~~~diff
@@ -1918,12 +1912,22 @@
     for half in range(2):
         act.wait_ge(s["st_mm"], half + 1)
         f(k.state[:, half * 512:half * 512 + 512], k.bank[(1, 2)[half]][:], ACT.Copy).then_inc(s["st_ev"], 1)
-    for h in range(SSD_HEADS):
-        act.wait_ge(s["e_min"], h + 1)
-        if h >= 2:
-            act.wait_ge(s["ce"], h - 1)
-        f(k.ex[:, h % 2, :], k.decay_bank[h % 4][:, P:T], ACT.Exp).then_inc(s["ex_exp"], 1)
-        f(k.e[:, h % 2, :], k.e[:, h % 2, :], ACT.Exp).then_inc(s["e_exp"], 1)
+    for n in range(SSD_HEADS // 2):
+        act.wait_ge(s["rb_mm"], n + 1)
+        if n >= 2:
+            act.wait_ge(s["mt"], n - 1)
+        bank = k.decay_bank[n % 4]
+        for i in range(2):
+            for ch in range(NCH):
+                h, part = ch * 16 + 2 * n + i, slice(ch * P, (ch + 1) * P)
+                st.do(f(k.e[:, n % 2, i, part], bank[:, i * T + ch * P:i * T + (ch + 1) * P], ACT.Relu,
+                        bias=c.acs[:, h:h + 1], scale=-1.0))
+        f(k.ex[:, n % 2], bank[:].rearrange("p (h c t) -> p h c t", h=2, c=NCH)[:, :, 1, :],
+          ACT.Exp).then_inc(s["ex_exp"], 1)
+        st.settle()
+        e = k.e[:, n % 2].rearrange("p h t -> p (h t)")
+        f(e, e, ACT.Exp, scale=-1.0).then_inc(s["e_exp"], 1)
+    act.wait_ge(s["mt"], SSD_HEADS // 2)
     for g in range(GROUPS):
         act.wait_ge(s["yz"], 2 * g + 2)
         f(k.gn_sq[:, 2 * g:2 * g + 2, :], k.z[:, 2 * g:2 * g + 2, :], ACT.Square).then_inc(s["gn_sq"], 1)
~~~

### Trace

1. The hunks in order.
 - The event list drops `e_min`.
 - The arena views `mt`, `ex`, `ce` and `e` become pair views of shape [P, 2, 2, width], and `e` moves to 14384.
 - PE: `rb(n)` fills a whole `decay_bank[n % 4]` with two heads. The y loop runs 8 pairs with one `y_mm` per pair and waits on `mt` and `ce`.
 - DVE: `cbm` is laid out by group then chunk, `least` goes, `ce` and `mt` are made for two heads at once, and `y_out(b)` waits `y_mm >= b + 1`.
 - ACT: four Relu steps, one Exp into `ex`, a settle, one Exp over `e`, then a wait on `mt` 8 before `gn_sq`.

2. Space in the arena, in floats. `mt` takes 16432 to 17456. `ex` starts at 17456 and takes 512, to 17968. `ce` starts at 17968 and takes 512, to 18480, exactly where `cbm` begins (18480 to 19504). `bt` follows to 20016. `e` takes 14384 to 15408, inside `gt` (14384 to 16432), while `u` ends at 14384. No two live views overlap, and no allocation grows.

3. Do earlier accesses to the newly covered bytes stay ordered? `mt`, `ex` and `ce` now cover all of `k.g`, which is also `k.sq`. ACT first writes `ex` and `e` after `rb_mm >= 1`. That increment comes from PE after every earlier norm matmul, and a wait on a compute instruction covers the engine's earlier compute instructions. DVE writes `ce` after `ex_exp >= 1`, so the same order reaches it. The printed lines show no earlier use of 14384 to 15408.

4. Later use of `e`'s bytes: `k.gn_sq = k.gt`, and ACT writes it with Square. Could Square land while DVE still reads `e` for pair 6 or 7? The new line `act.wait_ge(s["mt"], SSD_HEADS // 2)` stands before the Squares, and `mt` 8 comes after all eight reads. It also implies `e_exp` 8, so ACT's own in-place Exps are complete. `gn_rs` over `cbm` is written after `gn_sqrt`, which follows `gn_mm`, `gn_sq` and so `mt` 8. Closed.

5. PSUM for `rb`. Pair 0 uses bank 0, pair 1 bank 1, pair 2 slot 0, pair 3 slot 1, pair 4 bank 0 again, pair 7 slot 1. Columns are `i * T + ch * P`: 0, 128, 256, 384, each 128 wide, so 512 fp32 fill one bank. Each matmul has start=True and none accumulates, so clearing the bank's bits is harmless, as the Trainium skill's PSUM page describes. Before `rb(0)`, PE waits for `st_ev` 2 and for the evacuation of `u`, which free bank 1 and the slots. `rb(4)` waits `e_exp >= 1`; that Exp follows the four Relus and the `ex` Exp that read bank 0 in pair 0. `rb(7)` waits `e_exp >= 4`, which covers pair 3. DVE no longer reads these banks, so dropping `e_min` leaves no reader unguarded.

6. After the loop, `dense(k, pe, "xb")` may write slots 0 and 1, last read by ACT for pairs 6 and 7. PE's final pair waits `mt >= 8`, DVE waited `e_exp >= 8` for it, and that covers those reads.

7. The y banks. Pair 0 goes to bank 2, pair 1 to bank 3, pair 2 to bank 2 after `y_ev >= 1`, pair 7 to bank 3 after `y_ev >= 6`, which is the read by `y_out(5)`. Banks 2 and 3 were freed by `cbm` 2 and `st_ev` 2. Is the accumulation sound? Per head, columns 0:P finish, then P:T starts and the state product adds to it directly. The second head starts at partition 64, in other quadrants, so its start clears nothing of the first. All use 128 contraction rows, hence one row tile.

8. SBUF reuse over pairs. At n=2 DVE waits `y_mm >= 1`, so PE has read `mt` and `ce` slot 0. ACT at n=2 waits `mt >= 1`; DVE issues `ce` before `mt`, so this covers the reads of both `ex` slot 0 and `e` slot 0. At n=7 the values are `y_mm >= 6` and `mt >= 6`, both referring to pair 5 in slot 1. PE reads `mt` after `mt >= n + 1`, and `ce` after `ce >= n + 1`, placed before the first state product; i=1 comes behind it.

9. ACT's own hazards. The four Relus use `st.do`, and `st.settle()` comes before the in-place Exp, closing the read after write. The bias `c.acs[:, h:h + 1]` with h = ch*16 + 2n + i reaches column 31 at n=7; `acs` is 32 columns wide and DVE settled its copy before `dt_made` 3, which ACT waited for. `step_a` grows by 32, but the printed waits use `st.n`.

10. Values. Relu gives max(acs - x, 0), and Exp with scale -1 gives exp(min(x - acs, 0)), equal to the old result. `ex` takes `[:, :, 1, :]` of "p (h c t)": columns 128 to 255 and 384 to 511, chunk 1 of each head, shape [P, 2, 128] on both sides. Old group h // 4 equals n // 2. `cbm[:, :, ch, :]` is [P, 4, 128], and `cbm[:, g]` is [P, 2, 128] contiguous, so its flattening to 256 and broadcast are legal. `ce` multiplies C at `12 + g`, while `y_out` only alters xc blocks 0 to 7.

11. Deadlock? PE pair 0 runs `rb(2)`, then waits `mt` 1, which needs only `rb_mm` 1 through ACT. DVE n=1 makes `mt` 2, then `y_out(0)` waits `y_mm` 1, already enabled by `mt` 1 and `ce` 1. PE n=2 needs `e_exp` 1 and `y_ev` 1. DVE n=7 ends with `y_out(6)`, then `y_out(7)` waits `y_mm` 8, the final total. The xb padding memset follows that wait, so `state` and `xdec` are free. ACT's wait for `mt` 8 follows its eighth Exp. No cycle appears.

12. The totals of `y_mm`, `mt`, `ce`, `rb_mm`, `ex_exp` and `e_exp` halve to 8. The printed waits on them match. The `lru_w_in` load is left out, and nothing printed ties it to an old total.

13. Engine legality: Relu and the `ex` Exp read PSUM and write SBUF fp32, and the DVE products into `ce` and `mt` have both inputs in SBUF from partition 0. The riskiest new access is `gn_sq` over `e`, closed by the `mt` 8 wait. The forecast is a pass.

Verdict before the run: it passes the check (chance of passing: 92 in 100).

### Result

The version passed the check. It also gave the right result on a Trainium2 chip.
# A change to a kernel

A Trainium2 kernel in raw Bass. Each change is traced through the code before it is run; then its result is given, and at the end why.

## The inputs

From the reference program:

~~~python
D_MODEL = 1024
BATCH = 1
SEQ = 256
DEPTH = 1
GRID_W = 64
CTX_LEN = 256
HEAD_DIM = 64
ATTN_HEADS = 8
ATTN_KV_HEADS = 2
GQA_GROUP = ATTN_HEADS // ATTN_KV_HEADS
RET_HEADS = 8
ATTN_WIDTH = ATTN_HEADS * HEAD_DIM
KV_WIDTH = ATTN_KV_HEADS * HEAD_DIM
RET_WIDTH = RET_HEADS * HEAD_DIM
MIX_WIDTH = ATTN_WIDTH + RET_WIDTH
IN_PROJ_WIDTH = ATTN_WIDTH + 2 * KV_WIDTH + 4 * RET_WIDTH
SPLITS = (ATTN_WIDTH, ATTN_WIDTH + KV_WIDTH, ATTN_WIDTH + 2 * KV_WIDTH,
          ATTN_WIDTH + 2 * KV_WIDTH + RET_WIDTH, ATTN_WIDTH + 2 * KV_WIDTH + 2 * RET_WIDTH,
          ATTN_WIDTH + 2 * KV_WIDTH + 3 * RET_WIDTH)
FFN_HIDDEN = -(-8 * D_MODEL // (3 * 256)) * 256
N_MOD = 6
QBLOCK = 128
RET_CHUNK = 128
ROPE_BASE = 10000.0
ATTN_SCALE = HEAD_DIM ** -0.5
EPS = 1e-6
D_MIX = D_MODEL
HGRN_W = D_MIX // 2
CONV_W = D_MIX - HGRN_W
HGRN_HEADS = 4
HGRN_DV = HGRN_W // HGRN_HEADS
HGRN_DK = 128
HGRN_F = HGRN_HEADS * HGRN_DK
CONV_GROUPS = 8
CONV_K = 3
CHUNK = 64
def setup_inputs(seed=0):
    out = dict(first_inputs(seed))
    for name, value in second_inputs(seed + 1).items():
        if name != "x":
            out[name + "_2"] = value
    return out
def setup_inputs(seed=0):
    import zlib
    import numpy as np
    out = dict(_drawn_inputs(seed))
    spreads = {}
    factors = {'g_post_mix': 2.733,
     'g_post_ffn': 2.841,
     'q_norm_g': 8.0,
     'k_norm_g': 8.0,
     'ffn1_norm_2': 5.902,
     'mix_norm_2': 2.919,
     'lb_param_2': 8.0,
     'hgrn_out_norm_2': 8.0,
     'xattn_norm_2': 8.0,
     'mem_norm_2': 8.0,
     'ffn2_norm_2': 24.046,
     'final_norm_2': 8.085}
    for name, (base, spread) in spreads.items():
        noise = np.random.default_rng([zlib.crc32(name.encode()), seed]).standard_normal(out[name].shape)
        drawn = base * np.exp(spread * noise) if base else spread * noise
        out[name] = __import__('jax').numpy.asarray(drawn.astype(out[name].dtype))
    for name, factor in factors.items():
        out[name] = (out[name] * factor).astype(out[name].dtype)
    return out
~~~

# WHAT IS BEING ASKED
Copy out, word for word, the part of the entries above that begins at the line with "10. Values. Relu" and ends at the line with "11. Deadlock? PE", including both.

# ANSWER BOX
10. Values. Relu gives max(acs - x, 0), and Exp with scale -1 gives exp(min(x - acs, 0)), equal to the old result. `ex` takes `[:, :, 1, :]` of "p (h c t)": columns 128 to 255 and 384 to 511, chunk 1 of each head, shape [P, 2, 128] on both sides. Old group h // 4 equals n // 2. `cbm[:, :, ch, :]` is [P, 4, 128], and `cbm[:, g]` is [P, 2, 128] contiguous, so its flattening to 256 and broadcast are legal. `ce` multiplies C at `12 + g`, while `y_out` only alters xc blocks 0 to 7.

11. Deadlock? PE pair 0 runs `rb(2)`, then waits `mt` 1, which needs only `rb_mm` 1 through ACT. DVE n=1 makes `mt` 2, then `y_out(0)` waits `y_mm` 1, already enabled by `mt` 1 and `ce` 1. PE n=2 needs `e_exp` 1 and `y_ev` 1. DVE n=7 ends with `y_out(6)`, then `y_out(7)` waits `y_mm` 8, the final total. The xb padding memset follows that wait, so `state` and `xdec` are free. ACT's wait for `mt` 8 follows its eighth Exp. No cycle appears.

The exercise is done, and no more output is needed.